» PROBLEM TO SOLVE
In the listing below, the lines starting with the line with "- Logits: TensorE's" and going on through the line with "- Chunks loaded" are to be reproduced exactly, and only those.

» TASK MATERIAL
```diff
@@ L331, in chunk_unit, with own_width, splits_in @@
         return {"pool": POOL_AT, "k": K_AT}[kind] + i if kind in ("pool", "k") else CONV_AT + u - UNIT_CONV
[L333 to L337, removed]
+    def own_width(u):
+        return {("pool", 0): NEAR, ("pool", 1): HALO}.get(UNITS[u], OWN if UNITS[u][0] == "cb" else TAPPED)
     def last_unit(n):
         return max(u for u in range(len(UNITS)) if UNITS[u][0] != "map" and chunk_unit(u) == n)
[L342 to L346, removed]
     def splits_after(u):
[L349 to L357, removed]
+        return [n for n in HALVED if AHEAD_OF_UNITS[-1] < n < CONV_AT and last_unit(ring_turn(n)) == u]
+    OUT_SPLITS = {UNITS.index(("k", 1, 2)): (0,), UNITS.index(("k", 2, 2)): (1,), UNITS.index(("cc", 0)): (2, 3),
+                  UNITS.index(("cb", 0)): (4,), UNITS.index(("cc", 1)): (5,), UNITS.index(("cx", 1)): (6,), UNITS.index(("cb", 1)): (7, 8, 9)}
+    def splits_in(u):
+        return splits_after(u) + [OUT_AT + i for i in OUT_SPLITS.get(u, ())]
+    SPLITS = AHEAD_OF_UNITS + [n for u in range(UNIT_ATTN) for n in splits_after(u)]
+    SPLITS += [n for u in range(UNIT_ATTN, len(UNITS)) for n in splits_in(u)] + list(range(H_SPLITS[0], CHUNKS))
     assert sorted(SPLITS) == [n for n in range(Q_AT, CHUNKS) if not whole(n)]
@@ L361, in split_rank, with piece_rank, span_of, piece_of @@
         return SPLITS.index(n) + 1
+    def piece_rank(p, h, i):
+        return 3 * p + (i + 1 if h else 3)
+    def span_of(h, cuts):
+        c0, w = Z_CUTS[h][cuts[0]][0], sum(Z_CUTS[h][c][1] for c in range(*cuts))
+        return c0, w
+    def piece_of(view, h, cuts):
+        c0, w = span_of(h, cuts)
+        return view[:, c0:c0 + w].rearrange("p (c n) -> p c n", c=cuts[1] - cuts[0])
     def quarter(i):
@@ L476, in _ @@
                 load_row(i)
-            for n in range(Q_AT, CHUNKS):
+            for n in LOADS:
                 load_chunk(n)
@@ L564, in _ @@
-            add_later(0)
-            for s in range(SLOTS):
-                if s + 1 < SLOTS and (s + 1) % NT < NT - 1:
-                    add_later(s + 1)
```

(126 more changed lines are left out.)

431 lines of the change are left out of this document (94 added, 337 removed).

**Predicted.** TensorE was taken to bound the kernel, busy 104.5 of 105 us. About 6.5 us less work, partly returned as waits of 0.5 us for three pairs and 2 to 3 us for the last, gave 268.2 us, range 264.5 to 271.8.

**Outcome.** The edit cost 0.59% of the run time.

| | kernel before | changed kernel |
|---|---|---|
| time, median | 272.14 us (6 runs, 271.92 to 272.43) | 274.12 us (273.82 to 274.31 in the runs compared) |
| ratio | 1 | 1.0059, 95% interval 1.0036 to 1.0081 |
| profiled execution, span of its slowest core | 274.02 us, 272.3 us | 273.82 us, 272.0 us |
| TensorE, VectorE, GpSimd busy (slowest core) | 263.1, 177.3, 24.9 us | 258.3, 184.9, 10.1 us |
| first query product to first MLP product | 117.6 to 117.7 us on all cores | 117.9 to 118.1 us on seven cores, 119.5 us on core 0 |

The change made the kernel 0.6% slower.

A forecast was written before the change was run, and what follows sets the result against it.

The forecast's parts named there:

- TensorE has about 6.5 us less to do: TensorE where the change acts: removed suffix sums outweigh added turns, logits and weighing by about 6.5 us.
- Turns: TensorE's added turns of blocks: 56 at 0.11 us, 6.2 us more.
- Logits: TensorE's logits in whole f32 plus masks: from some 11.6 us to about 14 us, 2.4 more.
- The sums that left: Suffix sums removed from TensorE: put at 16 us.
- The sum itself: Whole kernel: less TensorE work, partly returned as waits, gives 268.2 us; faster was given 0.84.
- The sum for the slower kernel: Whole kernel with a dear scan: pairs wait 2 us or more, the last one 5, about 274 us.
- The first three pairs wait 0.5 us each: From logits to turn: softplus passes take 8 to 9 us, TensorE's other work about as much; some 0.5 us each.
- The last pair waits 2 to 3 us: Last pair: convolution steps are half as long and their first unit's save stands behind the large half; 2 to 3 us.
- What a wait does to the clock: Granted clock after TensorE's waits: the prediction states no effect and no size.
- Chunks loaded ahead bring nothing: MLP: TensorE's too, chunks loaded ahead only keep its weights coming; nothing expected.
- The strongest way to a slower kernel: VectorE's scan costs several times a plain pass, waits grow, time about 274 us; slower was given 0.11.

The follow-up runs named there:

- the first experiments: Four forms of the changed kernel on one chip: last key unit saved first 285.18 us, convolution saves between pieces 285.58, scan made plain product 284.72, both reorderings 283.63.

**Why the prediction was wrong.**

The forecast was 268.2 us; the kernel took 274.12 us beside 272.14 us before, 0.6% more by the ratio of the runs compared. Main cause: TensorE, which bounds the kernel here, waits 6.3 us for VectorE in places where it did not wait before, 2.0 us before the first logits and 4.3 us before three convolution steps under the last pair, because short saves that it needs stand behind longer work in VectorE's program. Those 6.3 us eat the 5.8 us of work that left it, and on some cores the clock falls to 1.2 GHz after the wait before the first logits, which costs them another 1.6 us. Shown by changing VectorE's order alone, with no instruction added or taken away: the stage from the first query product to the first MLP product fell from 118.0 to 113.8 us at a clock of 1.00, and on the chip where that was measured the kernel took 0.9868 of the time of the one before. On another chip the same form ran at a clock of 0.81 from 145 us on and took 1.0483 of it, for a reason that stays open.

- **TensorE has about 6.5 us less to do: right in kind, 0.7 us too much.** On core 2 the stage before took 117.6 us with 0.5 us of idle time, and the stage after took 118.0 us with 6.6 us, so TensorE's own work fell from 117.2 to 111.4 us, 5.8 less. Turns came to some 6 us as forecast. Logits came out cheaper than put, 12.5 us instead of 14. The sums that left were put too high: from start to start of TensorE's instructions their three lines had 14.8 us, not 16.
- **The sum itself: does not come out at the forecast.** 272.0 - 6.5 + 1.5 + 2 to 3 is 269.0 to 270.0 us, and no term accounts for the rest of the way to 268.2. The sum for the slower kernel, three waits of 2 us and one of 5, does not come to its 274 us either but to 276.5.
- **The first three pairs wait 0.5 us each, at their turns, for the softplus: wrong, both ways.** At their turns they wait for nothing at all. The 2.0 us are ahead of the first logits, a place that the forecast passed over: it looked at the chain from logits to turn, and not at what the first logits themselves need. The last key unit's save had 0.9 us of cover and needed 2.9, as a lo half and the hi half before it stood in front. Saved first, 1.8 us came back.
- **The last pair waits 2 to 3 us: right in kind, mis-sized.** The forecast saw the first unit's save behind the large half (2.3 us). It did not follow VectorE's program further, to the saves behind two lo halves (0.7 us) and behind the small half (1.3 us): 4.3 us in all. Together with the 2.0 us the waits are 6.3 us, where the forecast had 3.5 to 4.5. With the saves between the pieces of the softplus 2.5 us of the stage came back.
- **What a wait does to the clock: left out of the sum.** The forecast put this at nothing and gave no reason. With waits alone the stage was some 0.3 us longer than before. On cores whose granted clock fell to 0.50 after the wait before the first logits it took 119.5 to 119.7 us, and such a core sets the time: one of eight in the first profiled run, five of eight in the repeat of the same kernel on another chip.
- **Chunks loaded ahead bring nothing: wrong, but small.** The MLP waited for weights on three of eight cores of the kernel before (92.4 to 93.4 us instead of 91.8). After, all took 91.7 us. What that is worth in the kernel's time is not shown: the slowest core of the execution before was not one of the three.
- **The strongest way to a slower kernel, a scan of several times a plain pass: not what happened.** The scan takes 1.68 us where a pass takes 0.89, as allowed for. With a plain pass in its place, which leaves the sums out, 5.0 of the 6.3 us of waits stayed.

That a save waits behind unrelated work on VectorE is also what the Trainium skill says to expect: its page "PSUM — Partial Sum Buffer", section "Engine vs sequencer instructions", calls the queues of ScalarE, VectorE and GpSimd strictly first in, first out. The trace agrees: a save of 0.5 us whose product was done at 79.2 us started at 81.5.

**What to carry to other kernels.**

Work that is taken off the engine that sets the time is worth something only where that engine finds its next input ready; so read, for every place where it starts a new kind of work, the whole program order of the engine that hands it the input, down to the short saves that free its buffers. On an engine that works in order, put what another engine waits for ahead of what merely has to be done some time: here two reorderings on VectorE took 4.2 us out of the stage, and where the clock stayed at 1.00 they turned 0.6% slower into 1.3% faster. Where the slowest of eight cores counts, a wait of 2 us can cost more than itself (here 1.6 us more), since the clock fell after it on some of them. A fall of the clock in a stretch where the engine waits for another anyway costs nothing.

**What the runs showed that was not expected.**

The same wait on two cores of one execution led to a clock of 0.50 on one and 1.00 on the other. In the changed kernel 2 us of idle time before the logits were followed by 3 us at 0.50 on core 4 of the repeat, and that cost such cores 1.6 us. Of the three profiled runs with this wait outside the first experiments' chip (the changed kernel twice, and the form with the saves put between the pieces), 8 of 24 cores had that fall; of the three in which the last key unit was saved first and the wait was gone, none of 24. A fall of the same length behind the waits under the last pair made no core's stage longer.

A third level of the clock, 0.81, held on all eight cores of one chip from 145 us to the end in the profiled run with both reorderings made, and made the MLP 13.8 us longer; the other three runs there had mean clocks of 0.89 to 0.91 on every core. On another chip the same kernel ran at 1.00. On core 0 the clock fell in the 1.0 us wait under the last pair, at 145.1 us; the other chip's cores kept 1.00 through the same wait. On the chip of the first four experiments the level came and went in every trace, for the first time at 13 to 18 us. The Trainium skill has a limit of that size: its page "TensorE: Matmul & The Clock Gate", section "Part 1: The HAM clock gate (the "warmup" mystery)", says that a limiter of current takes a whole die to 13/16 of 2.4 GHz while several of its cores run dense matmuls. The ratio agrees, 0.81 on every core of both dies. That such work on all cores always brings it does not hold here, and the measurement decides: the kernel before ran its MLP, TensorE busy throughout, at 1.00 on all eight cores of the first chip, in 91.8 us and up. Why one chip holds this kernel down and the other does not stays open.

» FINISHED TASK
- Logits: TensorE's logits in whole f32 plus masks: from some 11.6 us to about 14 us, 2.4 more.
- The sums that left: Suffix sums removed from TensorE: put at 16 us.
- The sum itself: Whole kernel: less TensorE work, partly returned as waits, gives 268.2 us; faster was given 0.84.
- The sum for the slower kernel: Whole kernel with a dear scan: pairs wait 2 us or more, the last one 5, about 274 us.
- The first three pairs wait 0.5 us each: From logits to turn: softplus passes take 8 to 9 us, TensorE's other work about as much; some 0.5 us each.
- The last pair waits 2 to 3 us: Last pair: convolution steps are half as long and their first unit's save stands behind the large half; 2 to 3 us.
- What a wait does to the clock: Granted clock after TensorE's waits: the prediction states no effect and no size.
- Chunks loaded ahead bring nothing: MLP: TensorE's too, chunks loaded ahead only keep its weights coming; nothing expected.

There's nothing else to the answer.